From the first line of the records through the line containing "2. Plan count.", retype every line exactly and nothing else.

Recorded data
/---
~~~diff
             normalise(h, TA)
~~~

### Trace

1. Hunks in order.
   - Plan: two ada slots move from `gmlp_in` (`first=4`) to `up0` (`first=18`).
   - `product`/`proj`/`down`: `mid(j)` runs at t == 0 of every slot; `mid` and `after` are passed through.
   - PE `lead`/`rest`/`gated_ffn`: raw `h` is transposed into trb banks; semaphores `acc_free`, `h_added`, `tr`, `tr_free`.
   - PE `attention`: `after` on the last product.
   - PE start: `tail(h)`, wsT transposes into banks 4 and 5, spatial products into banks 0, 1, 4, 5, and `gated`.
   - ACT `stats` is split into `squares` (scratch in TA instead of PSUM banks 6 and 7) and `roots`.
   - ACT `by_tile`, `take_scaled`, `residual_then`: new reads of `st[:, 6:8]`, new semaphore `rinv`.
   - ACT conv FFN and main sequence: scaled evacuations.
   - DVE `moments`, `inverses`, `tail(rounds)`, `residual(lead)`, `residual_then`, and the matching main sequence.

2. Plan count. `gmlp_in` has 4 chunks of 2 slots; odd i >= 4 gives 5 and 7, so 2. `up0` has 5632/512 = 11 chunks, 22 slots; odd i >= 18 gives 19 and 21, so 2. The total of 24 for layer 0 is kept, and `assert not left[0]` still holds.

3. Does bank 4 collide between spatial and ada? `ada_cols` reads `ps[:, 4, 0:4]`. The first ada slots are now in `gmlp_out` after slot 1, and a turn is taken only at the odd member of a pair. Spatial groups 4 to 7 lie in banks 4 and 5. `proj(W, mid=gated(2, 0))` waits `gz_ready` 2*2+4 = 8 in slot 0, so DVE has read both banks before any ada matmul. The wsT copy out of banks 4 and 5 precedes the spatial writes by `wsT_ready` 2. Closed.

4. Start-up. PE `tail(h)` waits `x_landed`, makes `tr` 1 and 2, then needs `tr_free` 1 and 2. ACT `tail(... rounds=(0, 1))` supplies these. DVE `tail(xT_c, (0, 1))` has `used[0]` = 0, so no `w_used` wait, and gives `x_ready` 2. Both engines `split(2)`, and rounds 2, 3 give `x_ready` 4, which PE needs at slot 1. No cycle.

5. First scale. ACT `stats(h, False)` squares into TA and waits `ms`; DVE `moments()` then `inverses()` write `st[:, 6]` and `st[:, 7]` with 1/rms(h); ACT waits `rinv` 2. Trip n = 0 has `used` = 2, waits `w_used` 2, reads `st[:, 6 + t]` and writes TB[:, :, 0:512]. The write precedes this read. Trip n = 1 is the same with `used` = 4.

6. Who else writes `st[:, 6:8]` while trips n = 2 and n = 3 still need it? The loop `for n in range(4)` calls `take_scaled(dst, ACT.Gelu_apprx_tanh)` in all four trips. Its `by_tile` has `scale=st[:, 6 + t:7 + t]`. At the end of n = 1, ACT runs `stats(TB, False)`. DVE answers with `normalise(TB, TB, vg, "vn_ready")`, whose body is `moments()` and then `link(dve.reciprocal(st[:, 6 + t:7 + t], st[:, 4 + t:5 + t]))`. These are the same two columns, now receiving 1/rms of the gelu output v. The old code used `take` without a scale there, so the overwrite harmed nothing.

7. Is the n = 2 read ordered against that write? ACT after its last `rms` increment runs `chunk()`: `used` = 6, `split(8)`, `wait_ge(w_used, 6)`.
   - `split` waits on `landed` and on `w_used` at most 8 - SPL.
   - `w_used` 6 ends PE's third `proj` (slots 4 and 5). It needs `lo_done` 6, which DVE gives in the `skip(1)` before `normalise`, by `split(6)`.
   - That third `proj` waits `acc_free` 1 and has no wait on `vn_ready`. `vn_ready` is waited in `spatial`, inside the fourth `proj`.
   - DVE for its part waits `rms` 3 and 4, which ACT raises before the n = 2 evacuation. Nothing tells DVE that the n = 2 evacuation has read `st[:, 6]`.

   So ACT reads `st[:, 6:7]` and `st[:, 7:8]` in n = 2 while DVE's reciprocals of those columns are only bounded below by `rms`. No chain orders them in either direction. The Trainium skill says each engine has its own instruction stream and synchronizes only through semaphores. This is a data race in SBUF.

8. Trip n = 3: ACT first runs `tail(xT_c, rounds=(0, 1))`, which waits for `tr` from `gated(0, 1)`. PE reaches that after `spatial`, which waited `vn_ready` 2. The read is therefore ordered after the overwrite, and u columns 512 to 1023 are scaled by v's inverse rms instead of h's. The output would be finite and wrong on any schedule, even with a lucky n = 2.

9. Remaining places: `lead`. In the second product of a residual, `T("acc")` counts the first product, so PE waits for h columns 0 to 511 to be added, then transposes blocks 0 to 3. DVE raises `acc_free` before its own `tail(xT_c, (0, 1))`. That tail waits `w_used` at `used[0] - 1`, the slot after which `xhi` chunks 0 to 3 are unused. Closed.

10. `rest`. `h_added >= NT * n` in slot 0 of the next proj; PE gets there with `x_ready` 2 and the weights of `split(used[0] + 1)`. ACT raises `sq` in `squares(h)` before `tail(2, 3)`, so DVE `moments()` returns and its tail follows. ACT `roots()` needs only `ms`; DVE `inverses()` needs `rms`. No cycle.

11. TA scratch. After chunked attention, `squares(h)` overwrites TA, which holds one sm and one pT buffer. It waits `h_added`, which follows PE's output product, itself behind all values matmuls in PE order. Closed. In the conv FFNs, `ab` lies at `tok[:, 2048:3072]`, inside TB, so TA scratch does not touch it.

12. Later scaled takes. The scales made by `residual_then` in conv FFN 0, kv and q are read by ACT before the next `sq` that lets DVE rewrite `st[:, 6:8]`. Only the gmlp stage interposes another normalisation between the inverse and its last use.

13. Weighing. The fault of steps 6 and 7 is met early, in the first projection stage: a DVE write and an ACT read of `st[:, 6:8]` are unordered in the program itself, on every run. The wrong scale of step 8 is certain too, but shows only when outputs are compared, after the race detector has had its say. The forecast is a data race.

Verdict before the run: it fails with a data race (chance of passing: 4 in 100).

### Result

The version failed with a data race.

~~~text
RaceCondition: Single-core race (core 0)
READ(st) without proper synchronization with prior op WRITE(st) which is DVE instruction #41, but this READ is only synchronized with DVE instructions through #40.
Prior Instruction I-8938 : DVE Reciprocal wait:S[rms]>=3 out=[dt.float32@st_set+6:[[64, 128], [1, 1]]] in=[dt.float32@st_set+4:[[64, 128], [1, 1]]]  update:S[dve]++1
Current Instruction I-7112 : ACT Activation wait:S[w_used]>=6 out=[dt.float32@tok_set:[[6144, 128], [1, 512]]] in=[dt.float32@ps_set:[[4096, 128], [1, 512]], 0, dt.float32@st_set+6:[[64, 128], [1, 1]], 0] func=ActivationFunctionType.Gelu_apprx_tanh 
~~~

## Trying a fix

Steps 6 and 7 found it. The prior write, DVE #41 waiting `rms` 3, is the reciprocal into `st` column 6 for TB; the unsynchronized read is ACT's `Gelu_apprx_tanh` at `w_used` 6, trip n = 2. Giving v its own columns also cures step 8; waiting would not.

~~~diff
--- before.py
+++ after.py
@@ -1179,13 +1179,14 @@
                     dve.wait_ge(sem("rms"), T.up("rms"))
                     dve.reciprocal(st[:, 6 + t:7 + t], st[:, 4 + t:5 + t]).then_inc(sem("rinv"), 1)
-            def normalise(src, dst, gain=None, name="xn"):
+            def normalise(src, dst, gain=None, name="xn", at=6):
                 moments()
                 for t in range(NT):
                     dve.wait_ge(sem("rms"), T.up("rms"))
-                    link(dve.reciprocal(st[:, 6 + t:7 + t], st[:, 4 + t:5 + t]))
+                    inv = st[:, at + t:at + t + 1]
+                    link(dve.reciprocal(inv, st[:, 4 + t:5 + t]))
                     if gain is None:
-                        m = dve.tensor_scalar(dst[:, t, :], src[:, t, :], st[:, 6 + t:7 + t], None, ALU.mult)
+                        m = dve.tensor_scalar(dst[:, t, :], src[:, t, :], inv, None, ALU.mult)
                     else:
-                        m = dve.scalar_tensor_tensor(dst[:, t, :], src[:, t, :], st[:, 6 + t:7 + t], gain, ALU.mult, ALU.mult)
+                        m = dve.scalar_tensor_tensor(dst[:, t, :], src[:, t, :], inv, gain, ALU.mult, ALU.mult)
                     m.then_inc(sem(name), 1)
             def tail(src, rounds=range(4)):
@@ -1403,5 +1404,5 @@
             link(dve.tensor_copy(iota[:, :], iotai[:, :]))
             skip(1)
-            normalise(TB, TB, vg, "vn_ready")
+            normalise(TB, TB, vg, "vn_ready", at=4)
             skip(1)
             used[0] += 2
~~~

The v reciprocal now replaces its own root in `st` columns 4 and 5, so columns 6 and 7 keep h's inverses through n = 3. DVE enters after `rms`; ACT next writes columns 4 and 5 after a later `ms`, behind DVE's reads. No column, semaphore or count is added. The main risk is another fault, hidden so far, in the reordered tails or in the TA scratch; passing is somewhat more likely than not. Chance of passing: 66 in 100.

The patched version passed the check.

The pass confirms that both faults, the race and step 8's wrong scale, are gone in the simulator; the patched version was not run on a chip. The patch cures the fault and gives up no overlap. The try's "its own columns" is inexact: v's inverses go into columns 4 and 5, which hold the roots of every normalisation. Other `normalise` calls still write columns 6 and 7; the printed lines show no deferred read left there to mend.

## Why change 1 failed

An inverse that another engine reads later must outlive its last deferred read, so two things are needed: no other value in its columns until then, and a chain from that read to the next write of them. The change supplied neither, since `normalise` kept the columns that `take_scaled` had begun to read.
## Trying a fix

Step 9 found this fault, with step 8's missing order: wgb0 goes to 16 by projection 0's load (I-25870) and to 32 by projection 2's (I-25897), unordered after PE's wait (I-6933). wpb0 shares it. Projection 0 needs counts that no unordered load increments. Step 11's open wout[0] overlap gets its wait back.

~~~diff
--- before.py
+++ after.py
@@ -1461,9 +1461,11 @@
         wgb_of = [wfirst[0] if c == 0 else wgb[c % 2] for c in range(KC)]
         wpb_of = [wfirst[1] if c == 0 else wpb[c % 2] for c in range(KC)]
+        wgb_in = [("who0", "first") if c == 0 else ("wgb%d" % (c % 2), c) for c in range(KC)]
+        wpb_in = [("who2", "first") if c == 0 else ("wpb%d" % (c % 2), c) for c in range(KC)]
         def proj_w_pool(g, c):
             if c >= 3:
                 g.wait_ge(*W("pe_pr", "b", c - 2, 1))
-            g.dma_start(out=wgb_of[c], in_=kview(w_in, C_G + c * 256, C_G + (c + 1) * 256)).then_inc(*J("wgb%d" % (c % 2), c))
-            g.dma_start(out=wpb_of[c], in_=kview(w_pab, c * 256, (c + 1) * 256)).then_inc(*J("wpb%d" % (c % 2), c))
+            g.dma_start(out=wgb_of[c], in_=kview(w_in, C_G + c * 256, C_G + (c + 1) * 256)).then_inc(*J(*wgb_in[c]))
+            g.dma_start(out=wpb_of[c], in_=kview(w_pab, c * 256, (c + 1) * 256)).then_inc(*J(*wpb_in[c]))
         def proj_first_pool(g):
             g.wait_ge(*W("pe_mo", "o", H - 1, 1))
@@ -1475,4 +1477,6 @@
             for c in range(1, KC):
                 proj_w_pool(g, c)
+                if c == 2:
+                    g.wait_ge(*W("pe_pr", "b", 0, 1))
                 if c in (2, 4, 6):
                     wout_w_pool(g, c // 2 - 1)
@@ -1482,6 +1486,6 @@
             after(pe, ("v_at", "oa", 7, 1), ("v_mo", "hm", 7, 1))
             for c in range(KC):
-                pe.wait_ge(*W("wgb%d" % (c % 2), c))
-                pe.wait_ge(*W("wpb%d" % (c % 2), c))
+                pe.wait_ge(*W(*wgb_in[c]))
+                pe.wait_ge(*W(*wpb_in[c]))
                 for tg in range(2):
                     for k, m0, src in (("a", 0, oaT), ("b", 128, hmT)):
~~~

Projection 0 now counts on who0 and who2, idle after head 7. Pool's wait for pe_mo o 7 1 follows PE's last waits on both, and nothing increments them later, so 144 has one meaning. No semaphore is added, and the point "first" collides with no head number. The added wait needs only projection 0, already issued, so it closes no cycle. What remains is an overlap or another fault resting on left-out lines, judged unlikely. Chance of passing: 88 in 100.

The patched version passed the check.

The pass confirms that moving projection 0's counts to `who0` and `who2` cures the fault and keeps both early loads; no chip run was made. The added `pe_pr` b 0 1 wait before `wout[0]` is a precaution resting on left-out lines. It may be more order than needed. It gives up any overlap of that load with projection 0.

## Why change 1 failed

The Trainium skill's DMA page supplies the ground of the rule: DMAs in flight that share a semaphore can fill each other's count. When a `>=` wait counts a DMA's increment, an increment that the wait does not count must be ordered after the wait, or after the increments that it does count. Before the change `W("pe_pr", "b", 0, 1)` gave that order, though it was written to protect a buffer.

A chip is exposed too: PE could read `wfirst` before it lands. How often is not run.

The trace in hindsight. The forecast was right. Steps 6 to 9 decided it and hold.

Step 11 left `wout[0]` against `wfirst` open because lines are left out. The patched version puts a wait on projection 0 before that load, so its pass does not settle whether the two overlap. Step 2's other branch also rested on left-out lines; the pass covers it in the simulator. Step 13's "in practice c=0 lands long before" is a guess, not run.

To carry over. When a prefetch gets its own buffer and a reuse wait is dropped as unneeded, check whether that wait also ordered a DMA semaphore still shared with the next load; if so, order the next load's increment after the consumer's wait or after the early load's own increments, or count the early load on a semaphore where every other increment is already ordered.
\---
* **EXERCISE OUTPUT**
~~~diff
             normalise(h, TA)
~~~

### Trace

1. Hunks in order.
   - Plan: two ada slots move from `gmlp_in` (`first=4`) to `up0` (`first=18`).
   - `product`/`proj`/`down`: `mid(j)` runs at t == 0 of every slot; `mid` and `after` are passed through.
   - PE `lead`/`rest`/`gated_ffn`: raw `h` is transposed into trb banks; semaphores `acc_free`, `h_added`, `tr`, `tr_free`.
   - PE `attention`: `after` on the last product.
   - PE start: `tail(h)`, wsT transposes into banks 4 and 5, spatial products into banks 0, 1, 4, 5, and `gated`.
   - ACT `stats` is split into `squares` (scratch in TA instead of PSUM banks 6 and 7) and `roots`.
   - ACT `by_tile`, `take_scaled`, `residual_then`: new reads of `st[:, 6:8]`, new semaphore `rinv`.
   - ACT conv FFN and main sequence: scaled evacuations.
   - DVE `moments`, `inverses`, `tail(rounds)`, `residual(lead)`, `residual_then`, and the matching main sequence.

2. Plan count. `gmlp_in` has 4 chunks of 2 slots; odd i >= 4 gives 5 and 7, so 2. `up0` has 5632/512 = 11 chunks, 22 slots; odd i >= 18 gives 19 and 21, so 2. The total of 24 for layer 0 is kept, and `assert not left[0]` still holds.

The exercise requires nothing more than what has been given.